Supplied data
....

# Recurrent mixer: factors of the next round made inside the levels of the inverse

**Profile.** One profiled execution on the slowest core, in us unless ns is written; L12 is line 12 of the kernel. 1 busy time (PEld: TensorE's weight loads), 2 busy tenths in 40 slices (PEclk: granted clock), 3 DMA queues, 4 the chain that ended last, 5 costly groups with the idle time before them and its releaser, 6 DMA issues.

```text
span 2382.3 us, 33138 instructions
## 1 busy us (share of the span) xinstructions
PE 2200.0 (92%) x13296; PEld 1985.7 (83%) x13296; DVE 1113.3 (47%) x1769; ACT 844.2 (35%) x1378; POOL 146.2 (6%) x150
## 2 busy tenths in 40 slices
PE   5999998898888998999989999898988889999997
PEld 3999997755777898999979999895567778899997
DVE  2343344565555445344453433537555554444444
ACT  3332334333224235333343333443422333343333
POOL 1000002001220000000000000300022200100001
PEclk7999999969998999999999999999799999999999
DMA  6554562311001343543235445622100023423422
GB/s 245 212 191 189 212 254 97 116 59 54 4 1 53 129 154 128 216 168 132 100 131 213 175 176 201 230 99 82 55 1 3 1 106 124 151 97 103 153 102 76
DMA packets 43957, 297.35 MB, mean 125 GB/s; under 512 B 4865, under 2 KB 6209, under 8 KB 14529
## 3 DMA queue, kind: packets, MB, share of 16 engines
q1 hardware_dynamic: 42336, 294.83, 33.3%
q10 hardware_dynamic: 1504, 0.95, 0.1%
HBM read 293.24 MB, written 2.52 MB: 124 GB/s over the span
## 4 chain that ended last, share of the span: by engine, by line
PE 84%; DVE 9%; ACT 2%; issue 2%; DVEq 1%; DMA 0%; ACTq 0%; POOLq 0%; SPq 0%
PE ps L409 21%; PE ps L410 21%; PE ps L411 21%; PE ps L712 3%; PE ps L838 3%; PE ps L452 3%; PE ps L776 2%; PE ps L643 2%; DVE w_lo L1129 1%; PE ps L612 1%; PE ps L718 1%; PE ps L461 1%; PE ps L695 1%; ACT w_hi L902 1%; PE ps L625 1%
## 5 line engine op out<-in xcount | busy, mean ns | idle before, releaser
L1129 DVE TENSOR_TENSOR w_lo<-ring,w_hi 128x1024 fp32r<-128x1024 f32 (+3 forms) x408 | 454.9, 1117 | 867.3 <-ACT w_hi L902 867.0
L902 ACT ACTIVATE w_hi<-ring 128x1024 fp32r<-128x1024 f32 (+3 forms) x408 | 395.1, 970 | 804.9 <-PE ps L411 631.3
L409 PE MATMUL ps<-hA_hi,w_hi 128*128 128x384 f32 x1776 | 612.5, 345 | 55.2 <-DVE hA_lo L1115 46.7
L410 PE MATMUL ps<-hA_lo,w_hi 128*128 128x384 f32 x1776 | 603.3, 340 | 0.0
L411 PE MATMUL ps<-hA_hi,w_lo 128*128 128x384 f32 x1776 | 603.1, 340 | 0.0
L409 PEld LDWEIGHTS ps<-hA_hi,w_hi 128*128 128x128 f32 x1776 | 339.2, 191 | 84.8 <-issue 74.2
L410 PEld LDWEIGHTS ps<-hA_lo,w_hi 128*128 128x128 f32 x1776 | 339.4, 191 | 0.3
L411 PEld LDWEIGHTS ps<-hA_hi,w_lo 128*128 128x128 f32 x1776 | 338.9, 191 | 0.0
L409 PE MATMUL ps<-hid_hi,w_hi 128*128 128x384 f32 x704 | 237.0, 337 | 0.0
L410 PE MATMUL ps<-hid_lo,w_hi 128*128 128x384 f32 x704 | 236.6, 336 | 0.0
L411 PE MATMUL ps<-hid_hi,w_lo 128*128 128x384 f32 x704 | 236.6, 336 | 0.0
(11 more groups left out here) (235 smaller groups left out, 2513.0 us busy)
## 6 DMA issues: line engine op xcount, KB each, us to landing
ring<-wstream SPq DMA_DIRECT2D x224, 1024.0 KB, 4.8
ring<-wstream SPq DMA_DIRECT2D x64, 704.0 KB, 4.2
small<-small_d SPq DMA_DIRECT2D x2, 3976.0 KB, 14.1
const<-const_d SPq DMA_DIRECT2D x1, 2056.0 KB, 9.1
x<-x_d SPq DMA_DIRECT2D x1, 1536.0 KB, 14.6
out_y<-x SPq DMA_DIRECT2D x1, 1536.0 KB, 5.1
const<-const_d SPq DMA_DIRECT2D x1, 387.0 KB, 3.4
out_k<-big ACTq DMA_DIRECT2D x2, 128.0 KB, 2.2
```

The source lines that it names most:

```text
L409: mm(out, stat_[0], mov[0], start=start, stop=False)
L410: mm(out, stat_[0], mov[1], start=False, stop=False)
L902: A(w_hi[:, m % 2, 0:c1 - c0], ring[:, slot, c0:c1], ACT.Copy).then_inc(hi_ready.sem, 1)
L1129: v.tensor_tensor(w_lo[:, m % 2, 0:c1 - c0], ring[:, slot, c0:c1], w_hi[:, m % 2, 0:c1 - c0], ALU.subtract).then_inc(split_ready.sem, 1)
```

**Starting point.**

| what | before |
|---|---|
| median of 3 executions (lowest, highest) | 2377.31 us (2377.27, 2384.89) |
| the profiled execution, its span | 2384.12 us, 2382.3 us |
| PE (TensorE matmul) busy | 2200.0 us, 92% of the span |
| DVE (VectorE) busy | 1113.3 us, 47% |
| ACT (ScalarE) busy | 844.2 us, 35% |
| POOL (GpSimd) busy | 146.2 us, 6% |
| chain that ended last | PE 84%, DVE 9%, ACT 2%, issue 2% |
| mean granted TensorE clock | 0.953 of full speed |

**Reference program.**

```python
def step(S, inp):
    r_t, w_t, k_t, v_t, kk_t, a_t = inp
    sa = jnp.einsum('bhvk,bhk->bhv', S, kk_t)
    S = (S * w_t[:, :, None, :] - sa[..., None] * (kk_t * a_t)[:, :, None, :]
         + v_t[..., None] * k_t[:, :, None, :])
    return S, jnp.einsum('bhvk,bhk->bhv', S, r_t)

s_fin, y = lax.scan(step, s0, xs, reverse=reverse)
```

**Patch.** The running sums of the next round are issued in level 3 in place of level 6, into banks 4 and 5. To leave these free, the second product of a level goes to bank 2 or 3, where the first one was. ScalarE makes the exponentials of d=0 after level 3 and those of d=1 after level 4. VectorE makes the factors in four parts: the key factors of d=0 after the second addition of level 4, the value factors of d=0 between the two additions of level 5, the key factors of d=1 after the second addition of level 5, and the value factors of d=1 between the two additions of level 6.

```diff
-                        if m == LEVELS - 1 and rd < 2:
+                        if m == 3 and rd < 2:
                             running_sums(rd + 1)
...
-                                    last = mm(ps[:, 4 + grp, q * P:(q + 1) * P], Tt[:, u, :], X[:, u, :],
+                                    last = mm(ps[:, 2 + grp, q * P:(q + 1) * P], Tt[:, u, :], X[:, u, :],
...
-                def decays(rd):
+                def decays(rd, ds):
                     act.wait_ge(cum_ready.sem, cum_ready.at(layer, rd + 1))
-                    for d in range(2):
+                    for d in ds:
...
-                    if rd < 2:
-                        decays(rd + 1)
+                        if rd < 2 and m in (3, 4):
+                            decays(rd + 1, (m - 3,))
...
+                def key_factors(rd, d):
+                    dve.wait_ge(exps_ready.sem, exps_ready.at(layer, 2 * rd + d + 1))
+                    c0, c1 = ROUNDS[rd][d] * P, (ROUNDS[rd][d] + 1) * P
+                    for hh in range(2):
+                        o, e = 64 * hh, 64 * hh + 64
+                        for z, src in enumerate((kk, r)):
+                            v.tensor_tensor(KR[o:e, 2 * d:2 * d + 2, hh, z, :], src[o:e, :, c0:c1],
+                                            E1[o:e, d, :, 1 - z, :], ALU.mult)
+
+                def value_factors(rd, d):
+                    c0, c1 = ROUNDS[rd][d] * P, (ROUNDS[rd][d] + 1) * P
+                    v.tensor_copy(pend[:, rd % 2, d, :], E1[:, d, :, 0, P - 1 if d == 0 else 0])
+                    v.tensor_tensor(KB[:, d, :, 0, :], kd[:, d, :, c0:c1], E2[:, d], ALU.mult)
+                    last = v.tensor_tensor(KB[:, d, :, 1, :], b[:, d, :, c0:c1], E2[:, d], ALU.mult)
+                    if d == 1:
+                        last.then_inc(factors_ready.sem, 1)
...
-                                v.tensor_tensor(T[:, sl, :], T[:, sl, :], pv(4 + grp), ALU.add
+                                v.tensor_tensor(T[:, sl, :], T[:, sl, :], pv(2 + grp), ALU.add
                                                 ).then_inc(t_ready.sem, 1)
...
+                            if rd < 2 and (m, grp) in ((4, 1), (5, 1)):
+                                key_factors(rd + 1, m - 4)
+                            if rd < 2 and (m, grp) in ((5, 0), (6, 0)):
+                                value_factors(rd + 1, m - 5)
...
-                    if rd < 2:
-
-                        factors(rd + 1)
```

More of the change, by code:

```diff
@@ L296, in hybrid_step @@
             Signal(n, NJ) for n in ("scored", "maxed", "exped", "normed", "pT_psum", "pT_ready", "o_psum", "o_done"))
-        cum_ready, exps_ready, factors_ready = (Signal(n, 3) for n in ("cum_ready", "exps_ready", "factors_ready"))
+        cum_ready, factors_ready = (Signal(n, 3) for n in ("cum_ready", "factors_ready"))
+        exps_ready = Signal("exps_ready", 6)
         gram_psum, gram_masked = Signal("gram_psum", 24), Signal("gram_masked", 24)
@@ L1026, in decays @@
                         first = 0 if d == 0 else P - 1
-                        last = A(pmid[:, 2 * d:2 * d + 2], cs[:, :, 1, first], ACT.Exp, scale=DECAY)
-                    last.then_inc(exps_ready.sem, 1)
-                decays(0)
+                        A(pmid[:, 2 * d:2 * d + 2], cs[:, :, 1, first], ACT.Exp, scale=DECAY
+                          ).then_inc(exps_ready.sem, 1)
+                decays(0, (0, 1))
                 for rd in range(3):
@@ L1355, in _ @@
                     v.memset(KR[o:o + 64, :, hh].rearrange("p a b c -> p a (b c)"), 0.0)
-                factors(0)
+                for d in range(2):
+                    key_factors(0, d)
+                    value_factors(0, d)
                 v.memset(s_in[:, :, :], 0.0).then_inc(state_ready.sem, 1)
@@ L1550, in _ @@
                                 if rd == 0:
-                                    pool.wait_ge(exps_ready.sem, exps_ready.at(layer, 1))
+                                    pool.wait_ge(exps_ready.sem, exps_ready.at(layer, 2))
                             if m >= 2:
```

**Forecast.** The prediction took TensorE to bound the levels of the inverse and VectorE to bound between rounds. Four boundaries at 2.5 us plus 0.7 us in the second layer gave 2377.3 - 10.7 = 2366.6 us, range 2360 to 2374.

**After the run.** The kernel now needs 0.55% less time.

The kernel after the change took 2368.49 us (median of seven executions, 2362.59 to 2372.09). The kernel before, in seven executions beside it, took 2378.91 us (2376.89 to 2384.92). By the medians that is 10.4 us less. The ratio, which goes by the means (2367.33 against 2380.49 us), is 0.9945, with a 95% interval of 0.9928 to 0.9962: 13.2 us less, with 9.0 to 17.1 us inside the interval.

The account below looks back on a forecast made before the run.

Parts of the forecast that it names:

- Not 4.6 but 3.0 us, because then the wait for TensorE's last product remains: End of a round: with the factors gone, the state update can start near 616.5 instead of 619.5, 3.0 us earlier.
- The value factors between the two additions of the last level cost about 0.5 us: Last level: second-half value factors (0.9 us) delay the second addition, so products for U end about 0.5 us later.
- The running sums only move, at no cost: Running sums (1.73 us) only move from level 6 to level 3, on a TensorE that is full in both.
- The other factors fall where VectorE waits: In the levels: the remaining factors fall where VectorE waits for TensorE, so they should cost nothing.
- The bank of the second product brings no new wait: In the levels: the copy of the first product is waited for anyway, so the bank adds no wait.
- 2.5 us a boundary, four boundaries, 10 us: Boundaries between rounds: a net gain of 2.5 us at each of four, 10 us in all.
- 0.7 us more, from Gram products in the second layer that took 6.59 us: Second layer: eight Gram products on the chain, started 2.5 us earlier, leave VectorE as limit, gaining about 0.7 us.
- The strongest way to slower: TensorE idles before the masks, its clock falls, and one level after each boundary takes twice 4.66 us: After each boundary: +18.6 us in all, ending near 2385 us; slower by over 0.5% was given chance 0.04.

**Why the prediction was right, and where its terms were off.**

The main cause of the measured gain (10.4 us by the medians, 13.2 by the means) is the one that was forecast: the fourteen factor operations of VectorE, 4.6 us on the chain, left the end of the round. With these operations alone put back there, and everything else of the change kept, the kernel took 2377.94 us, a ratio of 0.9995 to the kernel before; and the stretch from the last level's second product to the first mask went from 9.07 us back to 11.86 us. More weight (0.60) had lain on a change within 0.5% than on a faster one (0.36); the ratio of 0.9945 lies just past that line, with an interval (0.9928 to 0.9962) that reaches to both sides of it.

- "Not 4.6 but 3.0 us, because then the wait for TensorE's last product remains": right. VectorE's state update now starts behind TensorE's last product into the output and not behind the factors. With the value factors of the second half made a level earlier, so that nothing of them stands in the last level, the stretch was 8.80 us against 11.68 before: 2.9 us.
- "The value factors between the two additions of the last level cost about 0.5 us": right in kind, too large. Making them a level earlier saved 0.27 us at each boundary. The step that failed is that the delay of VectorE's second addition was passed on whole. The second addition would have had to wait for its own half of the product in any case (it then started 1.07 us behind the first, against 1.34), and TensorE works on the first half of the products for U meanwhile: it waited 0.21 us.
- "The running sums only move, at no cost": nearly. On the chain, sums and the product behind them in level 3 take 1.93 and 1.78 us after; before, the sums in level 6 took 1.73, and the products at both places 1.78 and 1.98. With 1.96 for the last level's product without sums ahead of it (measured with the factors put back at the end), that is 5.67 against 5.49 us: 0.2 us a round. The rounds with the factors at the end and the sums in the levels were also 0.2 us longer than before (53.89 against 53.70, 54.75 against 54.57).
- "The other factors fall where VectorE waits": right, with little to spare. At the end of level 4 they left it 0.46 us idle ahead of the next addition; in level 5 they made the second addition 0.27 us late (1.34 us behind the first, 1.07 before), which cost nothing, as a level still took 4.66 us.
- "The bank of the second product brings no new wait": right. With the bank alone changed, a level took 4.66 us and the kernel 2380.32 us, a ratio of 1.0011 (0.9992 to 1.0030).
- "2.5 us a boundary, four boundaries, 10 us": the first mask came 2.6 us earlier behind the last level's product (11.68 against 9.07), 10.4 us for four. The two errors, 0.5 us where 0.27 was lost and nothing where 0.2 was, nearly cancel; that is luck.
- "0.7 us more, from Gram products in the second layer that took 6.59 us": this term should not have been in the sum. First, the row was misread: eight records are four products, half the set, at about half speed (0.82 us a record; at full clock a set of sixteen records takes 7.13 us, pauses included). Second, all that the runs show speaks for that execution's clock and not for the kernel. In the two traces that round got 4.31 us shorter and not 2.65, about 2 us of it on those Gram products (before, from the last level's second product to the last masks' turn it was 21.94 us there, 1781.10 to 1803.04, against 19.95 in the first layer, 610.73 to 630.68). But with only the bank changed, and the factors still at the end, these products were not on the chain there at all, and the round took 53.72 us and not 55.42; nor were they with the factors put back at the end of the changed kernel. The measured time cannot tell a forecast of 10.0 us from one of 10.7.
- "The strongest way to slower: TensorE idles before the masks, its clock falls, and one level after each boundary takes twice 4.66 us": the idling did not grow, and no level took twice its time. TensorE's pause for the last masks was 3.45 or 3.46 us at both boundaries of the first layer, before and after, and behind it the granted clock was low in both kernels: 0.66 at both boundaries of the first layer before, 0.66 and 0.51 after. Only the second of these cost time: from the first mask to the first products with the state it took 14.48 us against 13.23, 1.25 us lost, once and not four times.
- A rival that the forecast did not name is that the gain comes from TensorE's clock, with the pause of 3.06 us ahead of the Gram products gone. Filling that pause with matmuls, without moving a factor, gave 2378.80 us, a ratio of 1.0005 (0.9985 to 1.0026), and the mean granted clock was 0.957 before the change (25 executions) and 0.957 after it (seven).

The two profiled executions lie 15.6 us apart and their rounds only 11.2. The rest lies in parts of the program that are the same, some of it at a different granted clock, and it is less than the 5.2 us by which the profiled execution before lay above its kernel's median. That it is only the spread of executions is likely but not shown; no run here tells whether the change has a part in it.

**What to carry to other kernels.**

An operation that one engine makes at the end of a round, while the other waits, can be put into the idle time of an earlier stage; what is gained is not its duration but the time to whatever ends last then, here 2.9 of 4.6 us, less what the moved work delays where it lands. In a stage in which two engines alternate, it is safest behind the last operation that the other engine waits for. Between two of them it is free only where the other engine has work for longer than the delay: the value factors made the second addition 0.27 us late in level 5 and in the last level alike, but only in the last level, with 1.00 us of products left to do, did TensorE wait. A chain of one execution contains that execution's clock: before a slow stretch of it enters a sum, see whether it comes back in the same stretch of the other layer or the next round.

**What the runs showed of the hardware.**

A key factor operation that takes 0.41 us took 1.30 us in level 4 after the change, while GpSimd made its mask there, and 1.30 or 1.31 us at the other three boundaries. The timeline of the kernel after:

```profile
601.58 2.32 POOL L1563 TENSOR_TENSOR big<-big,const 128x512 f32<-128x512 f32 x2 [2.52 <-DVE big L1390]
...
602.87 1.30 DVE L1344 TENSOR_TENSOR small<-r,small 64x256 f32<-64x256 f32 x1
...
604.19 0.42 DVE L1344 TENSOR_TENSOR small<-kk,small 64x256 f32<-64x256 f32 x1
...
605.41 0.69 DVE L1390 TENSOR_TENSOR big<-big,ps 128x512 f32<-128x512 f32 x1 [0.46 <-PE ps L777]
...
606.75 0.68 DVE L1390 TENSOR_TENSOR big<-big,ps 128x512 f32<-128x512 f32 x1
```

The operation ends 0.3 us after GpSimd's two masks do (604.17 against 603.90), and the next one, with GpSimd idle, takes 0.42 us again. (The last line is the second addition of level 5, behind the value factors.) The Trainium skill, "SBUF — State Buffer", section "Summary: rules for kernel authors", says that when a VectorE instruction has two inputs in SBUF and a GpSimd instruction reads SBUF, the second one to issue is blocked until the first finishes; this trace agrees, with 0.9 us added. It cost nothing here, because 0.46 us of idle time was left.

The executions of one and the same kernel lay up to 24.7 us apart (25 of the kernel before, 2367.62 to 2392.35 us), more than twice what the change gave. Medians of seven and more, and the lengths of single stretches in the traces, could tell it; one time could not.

....

Description of the task
Your reply should be only the count of lines in the entries above that contain the word "einsum".

Response to this exercise
2